**Exercise prompt:** From the records below, set down exactly the lines starting with the line that contains "DEC_BATCH = 8" and going on through the line that contains "F32 = jnp.float32". Nothing else is wanted.

**Available records:**
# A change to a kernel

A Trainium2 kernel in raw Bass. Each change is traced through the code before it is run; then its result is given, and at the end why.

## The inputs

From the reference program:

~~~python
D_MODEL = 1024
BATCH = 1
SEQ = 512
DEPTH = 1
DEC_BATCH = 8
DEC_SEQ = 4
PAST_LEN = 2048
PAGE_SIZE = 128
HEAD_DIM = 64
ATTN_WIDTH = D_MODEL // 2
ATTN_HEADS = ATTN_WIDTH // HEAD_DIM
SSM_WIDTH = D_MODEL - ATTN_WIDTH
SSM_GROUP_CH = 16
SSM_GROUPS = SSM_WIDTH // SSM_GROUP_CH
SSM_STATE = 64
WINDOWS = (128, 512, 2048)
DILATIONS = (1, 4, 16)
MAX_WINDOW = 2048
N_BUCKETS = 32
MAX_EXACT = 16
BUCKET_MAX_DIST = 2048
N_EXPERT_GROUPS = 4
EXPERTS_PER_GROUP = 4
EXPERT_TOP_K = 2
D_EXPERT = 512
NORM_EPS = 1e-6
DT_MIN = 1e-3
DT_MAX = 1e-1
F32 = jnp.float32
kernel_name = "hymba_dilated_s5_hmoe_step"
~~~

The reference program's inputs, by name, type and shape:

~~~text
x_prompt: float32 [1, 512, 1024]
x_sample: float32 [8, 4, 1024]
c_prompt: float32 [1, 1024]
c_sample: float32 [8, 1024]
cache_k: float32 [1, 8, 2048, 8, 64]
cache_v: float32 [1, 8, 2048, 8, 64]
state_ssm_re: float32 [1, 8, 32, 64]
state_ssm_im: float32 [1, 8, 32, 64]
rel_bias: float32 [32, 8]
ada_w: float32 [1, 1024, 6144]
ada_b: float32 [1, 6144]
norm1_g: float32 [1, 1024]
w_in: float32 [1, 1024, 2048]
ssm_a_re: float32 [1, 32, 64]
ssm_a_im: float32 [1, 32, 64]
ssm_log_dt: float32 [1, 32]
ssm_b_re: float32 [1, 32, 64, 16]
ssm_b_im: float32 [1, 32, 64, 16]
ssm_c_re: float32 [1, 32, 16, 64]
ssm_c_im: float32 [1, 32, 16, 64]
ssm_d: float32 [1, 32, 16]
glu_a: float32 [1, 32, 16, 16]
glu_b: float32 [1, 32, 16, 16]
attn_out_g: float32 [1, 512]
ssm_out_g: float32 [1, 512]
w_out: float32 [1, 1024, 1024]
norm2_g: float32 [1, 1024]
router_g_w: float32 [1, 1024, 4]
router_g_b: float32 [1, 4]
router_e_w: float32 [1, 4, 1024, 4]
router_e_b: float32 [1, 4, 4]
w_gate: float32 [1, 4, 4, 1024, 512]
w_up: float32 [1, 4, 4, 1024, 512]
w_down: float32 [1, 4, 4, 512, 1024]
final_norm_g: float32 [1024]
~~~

**Output:**
DEC_BATCH = 8
DEC_SEQ = 4
PAST_LEN = 2048
PAGE_SIZE = 128
HEAD_DIM = 64
ATTN_WIDTH = D_MODEL // 2
ATTN_HEADS = ATTN_WIDTH // HEAD_DIM
SSM_WIDTH = D_MODEL - ATTN_WIDTH
SSM_GROUP_CH = 16
SSM_GROUPS = SSM_WIDTH // SSM_GROUP_CH
SSM_STATE = 64
WINDOWS = (128, 512, 2048)
DILATIONS = (1, 4, 16)
MAX_WINDOW = 2048
N_BUCKETS = 32
MAX_EXACT = 16
BUCKET_MAX_DIST = 2048
N_EXPERT_GROUPS = 4
EXPERTS_PER_GROUP = 4
EXPERT_TOP_K = 2
D_EXPERT = 512
NORM_EPS = 1e-6
DT_MIN = 1e-3
DT_MAX = 1e-1
F32 = jnp.float32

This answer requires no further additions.